▶ _Problem to solve_
The exercise calls for every entry that follows to be repeated exactly.

▶ _Input records_
----

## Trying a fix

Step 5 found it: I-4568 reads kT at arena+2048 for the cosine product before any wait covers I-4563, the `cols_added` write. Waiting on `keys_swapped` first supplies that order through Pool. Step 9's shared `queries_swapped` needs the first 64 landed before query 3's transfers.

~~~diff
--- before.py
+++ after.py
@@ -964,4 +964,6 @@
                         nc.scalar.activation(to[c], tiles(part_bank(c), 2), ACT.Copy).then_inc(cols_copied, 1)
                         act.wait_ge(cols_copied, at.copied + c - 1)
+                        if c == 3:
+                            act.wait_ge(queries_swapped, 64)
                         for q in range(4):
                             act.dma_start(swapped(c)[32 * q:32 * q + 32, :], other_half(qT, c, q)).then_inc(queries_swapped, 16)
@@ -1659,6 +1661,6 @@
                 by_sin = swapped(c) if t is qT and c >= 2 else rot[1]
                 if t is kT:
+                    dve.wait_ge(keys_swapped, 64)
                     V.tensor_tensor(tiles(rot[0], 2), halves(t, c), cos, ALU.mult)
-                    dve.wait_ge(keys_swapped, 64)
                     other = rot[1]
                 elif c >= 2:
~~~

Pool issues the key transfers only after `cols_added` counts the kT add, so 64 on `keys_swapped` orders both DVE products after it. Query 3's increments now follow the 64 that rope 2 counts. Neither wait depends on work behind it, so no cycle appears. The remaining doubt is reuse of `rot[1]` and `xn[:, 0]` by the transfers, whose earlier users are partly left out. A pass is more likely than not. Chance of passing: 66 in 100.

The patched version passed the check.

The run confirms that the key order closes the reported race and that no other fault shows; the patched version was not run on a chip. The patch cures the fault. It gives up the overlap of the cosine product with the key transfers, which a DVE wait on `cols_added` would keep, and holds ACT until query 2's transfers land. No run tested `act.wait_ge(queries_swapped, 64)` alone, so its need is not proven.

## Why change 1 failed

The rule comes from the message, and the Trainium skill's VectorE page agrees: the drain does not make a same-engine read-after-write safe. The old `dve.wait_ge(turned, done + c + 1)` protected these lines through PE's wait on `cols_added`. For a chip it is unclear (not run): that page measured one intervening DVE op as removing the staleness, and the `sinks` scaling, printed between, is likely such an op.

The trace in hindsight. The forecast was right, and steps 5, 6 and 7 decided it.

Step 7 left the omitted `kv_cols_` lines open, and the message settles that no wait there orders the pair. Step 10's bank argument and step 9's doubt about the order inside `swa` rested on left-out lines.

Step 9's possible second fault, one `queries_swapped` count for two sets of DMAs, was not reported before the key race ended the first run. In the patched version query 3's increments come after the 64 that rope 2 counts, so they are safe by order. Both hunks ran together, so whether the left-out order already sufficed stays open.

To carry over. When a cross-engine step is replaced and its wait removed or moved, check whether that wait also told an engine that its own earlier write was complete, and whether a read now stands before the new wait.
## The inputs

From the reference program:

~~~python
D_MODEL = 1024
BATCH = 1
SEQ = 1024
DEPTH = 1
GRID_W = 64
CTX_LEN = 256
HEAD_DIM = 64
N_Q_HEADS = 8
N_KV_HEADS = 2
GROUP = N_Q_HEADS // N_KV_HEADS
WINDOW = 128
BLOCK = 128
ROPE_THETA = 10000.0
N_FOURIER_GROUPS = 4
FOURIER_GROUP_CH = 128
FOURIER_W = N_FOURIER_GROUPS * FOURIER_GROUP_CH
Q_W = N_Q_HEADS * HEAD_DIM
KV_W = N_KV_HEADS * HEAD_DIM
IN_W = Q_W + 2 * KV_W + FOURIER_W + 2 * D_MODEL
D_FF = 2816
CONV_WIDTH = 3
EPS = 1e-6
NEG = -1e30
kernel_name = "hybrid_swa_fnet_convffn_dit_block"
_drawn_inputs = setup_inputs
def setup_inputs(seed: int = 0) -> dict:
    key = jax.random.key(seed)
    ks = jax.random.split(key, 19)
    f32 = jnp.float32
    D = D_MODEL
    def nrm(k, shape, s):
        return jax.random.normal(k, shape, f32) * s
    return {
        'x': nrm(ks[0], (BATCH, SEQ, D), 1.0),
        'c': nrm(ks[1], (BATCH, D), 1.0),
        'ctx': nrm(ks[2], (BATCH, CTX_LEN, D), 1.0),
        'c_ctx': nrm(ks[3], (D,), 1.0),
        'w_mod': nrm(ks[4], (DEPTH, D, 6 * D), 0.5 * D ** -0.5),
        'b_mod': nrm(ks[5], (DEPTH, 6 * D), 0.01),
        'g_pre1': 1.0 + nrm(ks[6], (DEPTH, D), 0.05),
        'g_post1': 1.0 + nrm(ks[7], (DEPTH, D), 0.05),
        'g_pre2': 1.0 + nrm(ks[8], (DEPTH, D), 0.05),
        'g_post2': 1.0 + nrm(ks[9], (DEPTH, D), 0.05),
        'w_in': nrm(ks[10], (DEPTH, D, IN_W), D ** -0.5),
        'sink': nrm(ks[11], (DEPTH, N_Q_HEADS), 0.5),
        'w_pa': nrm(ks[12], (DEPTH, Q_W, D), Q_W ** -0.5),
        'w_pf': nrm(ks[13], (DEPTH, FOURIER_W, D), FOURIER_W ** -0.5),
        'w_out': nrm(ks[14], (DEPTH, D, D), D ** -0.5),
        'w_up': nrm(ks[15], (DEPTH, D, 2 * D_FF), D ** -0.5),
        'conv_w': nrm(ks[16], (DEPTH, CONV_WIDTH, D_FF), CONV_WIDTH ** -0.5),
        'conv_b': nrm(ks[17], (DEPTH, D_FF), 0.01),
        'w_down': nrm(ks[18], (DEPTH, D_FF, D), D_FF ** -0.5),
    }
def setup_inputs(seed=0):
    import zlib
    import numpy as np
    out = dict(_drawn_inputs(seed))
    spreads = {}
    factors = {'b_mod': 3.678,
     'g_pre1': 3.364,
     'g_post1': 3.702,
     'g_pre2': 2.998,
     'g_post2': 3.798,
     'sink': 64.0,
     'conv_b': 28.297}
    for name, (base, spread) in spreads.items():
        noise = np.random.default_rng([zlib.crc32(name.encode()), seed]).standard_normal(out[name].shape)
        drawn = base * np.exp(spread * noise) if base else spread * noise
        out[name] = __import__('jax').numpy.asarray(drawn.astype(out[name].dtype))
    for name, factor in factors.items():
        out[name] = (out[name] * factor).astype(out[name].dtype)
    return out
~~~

----

▶ _Worked solution_
## Trying a fix

Step 5 found it: I-4568 reads kT at arena+2048 for the cosine product before any wait covers I-4563, the `cols_added` write. Waiting on `keys_swapped` first supplies that order through Pool. Step 9's shared `queries_swapped` needs the first 64 landed before query 3's transfers.

~~~diff
--- before.py
+++ after.py
@@ -964,4 +964,6 @@
                         nc.scalar.activation(to[c], tiles(part_bank(c), 2), ACT.Copy).then_inc(cols_copied, 1)
                         act.wait_ge(cols_copied, at.copied + c - 1)
+                        if c == 3:
+                            act.wait_ge(queries_swapped, 64)
                         for q in range(4):
                             act.dma_start(swapped(c)[32 * q:32 * q + 32, :], other_half(qT, c, q)).then_inc(queries_swapped, 16)
@@ -1659,6 +1661,6 @@
                 by_sin = swapped(c) if t is qT and c >= 2 else rot[1]
                 if t is kT:
+                    dve.wait_ge(keys_swapped, 64)
                     V.tensor_tensor(tiles(rot[0], 2), halves(t, c), cos, ALU.mult)
-                    dve.wait_ge(keys_swapped, 64)
                     other = rot[1]
                 elif c >= 2:
~~~

Pool issues the key transfers only after `cols_added` counts the kT add, so 64 on `keys_swapped` orders both DVE products after it. Query 3's increments now follow the 64 that rope 2 counts. Neither wait depends on work behind it, so no cycle appears. The remaining doubt is reuse of `rot[1]` and `xn[:, 0]` by the transfers, whose earlier users are partly left out. A pass is more likely than not. Chance of passing: 66 in 100.

The patched version passed the check.

The run confirms that the key order closes the reported race and that no other fault shows; the patched version was not run on a chip. The patch cures the fault. It gives up the overlap of the cosine product with the key transfers, which a DVE wait on `cols_added` would keep, and holds ACT until query 2's transfers land. No run tested `act.wait_ge(queries_swapped, 64)` alone, so its need is not proven.

## Why change 1 failed

The rule comes from the message, and the Trainium skill's VectorE page agrees: the drain does not make a same-engine read-after-write safe. The old `dve.wait_ge(turned, done + c + 1)` protected these lines through PE's wait on `cols_added`. For a chip it is unclear (not run): that page measured one intervening DVE op as removing the staleness, and the `sinks` scaling, printed between, is likely such an op.

The trace in hindsight. The forecast was right, and steps 5, 6 and 7 decided it.

Step 7 left the omitted `kv_cols_` lines open, and the message settles that no wait there orders the pair. Step 10's bank argument and step 9's doubt about the order inside `swa` rested on left-out lines.

Step 9's possible second fault, one `queries_swapped` count for two sets of DMAs, was not reported before the key race ended the first run. In the patched version query 3's increments come after the 64 that rope 2 counts, so they are safe by order. Both hunks ran together, so whether the left-out order already sufficed stays open.

To carry over. When a cross-engine step is replaced and its wait removed or moved, check whether that wait also told an engine that its own earlier write was complete, and whether a read now stands before the new wait.
## The inputs

From the reference program:

~~~python
D_MODEL = 1024
BATCH = 1
SEQ = 1024
DEPTH = 1
GRID_W = 64
CTX_LEN = 256
HEAD_DIM = 64
N_Q_HEADS = 8
N_KV_HEADS = 2
GROUP = N_Q_HEADS // N_KV_HEADS
WINDOW = 128
BLOCK = 128
ROPE_THETA = 10000.0
N_FOURIER_GROUPS = 4
FOURIER_GROUP_CH = 128
FOURIER_W = N_FOURIER_GROUPS * FOURIER_GROUP_CH
Q_W = N_Q_HEADS * HEAD_DIM
KV_W = N_KV_HEADS * HEAD_DIM
IN_W = Q_W + 2 * KV_W + FOURIER_W + 2 * D_MODEL
D_FF = 2816
CONV_WIDTH = 3
EPS = 1e-6
NEG = -1e30
kernel_name = "hybrid_swa_fnet_convffn_dit_block"
_drawn_inputs = setup_inputs
def setup_inputs(seed: int = 0) -> dict:
    key = jax.random.key(seed)
    ks = jax.random.split(key, 19)
    f32 = jnp.float32
    D = D_MODEL
    def nrm(k, shape, s):
        return jax.random.normal(k, shape, f32) * s
    return {
        'x': nrm(ks[0], (BATCH, SEQ, D), 1.0),
        'c': nrm(ks[1], (BATCH, D), 1.0),
        'ctx': nrm(ks[2], (BATCH, CTX_LEN, D), 1.0),
        'c_ctx': nrm(ks[3], (D,), 1.0),
        'w_mod': nrm(ks[4], (DEPTH, D, 6 * D), 0.5 * D ** -0.5),
        'b_mod': nrm(ks[5], (DEPTH, 6 * D), 0.01),
        'g_pre1': 1.0 + nrm(ks[6], (DEPTH, D), 0.05),
        'g_post1': 1.0 + nrm(ks[7], (DEPTH, D), 0.05),
        'g_pre2': 1.0 + nrm(ks[8], (DEPTH, D), 0.05),
        'g_post2': 1.0 + nrm(ks[9], (DEPTH, D), 0.05),
        'w_in': nrm(ks[10], (DEPTH, D, IN_W), D ** -0.5),
        'sink': nrm(ks[11], (DEPTH, N_Q_HEADS), 0.5),
        'w_pa': nrm(ks[12], (DEPTH, Q_W, D), Q_W ** -0.5),
        'w_pf': nrm(ks[13], (DEPTH, FOURIER_W, D), FOURIER_W ** -0.5),
        'w_out': nrm(ks[14], (DEPTH, D, D), D ** -0.5),
        'w_up': nrm(ks[15], (DEPTH, D, 2 * D_FF), D ** -0.5),
        'conv_w': nrm(ks[16], (DEPTH, CONV_WIDTH, D_FF), CONV_WIDTH ** -0.5),
        'conv_b': nrm(ks[17], (DEPTH, D_FF), 0.01),
        'w_down': nrm(ks[18], (DEPTH, D_FF, D), D_FF ** -0.5),
    }
def setup_inputs(seed=0):
    import zlib
    import numpy as np
    out = dict(_drawn_inputs(seed))
    spreads = {}
    factors = {'b_mod': 3.678,
     'g_pre1': 3.364,
     'g_post1': 3.702,
     'g_pre2': 2.998,
     'g_post2': 3.798,
     'sink': 64.0,
     'conv_b': 28.297}
    for name, (base, spread) in spreads.items():
        noise = np.random.default_rng([zlib.crc32(name.encode()), seed]).standard_normal(out[name].shape)
        drawn = base * np.exp(spread * noise) if base else spread * noise
        out[name] = __import__('jax').numpy.asarray(drawn.astype(out[name].dtype))
    for name, factor in factors.items():
        out[name] = (out[name] * factor).astype(out[name].dtype)
    return out
~~~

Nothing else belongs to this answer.